## TASK INPUT
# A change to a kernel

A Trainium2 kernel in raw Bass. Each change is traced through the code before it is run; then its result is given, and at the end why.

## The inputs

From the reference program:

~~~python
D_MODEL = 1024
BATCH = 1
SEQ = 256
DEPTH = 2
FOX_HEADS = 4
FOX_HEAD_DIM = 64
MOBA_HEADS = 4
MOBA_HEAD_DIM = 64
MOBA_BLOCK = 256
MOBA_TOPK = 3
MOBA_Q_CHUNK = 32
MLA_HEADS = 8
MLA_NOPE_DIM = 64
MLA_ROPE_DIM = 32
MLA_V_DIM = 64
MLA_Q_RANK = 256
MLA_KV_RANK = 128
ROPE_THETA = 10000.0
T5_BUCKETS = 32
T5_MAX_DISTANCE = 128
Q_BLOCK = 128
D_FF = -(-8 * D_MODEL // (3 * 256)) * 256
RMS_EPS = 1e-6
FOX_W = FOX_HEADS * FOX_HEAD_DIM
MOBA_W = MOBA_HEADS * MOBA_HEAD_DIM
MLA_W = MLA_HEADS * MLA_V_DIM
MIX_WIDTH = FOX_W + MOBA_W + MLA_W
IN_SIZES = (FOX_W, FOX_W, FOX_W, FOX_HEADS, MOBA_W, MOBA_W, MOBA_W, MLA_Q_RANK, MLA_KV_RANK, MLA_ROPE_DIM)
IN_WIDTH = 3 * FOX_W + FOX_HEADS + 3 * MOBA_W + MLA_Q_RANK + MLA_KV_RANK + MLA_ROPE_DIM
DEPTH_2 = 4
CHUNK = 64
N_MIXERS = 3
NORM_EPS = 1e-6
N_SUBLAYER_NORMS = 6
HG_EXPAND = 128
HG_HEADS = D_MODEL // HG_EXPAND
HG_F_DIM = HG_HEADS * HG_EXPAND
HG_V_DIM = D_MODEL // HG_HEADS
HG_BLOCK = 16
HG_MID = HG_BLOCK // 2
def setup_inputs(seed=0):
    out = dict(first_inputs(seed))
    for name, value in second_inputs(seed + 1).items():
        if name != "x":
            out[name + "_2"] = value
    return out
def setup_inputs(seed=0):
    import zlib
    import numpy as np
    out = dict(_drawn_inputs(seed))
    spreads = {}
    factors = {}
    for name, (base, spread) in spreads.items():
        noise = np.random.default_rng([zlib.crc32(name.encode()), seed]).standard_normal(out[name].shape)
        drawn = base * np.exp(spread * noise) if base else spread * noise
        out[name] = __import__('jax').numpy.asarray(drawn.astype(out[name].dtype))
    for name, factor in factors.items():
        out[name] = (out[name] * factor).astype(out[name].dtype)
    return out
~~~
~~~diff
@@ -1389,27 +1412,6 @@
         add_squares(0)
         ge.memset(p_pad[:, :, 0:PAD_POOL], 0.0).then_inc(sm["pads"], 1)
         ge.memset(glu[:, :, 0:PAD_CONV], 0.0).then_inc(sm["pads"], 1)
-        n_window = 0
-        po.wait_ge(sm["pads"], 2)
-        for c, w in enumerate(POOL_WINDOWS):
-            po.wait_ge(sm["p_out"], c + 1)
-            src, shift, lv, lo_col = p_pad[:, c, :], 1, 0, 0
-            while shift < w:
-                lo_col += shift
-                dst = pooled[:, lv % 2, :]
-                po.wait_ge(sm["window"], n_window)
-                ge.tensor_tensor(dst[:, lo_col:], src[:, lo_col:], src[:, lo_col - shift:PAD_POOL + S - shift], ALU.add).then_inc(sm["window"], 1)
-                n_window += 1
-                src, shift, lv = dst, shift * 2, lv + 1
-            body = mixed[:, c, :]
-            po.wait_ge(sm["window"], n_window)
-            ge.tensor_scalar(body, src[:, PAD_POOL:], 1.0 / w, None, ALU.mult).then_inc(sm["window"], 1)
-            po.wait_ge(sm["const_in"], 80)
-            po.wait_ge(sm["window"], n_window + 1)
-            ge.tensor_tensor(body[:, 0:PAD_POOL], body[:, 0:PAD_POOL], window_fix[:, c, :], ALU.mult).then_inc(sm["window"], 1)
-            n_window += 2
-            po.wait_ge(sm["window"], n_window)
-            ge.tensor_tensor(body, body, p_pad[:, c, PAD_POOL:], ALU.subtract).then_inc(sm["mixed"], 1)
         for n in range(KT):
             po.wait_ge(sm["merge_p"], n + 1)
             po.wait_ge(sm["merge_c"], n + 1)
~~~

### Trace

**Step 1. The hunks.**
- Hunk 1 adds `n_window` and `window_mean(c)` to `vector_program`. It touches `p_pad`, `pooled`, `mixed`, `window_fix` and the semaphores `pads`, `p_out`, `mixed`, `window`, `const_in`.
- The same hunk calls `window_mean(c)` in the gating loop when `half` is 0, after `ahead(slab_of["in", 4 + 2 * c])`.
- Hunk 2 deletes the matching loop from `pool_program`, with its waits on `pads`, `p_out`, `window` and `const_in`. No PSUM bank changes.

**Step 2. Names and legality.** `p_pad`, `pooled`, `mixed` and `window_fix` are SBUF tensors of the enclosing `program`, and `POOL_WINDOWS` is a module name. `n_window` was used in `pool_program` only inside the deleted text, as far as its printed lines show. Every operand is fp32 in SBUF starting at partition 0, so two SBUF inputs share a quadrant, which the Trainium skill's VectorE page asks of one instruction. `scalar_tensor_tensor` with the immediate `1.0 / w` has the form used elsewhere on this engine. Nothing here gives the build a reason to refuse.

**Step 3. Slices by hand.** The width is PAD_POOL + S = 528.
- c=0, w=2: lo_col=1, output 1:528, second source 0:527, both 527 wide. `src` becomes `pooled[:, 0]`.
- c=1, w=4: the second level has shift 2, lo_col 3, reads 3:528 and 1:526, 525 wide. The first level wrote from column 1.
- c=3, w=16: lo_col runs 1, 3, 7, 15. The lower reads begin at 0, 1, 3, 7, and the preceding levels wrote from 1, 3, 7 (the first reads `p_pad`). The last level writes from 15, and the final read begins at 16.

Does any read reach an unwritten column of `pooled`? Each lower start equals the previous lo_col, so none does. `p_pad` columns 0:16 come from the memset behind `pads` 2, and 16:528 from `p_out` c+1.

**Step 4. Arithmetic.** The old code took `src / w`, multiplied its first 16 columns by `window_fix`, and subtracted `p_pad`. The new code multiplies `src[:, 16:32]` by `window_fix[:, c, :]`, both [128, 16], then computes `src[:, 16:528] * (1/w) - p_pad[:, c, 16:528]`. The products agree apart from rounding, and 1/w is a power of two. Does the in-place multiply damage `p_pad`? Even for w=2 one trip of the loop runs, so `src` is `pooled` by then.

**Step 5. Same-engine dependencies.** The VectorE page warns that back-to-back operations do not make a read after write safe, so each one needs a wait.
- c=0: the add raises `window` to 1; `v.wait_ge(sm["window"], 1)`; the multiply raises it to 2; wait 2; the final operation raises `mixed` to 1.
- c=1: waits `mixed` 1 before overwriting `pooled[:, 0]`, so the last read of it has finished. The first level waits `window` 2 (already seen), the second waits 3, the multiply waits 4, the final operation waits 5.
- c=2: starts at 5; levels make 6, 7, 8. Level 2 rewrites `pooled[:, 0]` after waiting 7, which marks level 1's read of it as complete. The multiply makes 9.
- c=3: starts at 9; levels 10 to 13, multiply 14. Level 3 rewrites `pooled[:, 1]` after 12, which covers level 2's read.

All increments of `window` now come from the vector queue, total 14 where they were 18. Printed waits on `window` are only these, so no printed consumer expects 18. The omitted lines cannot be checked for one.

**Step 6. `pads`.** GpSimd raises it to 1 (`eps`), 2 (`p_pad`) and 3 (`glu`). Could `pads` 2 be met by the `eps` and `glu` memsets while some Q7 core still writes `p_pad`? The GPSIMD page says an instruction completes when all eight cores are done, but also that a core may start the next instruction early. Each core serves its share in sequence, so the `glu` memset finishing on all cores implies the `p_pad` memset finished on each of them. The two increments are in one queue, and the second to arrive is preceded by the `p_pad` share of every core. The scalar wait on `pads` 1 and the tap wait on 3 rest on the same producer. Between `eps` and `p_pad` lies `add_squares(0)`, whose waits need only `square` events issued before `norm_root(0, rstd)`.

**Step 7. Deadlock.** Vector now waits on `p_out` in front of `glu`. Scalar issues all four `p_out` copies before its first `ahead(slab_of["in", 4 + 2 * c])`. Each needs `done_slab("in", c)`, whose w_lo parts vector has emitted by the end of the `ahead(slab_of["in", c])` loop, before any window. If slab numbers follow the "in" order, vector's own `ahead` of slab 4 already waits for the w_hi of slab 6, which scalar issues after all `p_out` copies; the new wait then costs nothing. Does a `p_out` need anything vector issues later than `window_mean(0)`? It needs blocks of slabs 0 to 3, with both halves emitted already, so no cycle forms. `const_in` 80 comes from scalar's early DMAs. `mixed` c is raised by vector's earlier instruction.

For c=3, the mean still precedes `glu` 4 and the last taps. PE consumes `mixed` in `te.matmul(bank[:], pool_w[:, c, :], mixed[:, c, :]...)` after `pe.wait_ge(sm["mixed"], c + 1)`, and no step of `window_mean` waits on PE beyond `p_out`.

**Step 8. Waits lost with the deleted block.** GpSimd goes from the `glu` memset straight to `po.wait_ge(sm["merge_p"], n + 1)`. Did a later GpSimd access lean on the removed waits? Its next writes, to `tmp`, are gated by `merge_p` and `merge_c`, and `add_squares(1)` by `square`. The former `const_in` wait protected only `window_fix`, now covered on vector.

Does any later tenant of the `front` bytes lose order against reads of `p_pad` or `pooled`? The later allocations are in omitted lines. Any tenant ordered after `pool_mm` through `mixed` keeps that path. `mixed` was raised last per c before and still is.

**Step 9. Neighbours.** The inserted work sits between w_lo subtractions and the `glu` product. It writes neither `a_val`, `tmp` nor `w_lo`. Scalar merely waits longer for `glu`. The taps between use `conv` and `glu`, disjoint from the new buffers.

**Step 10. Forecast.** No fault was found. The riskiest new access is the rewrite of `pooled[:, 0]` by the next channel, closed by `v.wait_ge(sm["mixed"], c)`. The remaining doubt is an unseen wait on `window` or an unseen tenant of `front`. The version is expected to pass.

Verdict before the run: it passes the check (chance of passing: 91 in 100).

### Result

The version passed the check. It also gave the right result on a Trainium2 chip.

## EXERCISE GOAL
Set down, from the entries above, exactly the lines from the one with "4. Arithmetic.** The" up to and including the one with "All increments of", and no other lines.

## SOLUTION TO THIS TASK
**Step 4. Arithmetic.** The old code took `src / w`, multiplied its first 16 columns by `window_fix`, and subtracted `p_pad`. The new code multiplies `src[:, 16:32]` by `window_fix[:, c, :]`, both [128, 16], then computes `src[:, 16:528] * (1/w) - p_pad[:, c, 16:528]`. The products agree apart from rounding, and 1/w is a power of two. Does the in-place multiply damage `p_pad`? Even for w=2 one trip of the loop runs, so `src` is `pooled` by then.

**Step 5. Same-engine dependencies.** The VectorE page warns that back-to-back operations do not make a read after write safe, so each one needs a wait.
- c=0: the add raises `window` to 1; `v.wait_ge(sm["window"], 1)`; the multiply raises it to 2; wait 2; the final operation raises `mixed` to 1.
- c=1: waits `mixed` 1 before overwriting `pooled[:, 0]`, so the last read of it has finished. The first level waits `window` 2 (already seen), the second waits 3, the multiply waits 4, the final operation waits 5.
- c=2: starts at 5; levels make 6, 7, 8. Level 2 rewrites `pooled[:, 0]` after waiting 7, which marks level 1's read of it as complete. The multiply makes 9.
- c=3: starts at 9; levels 10 to 13, multiply 14. Level 3 rewrites `pooled[:, 1]` after 12, which covers level 2's read.

All increments of `window` now come from the vector queue, total 14 where they were 18. Printed waits on `window` are only these, so no printed consumer expects 18. The omitted lines cannot be checked for one.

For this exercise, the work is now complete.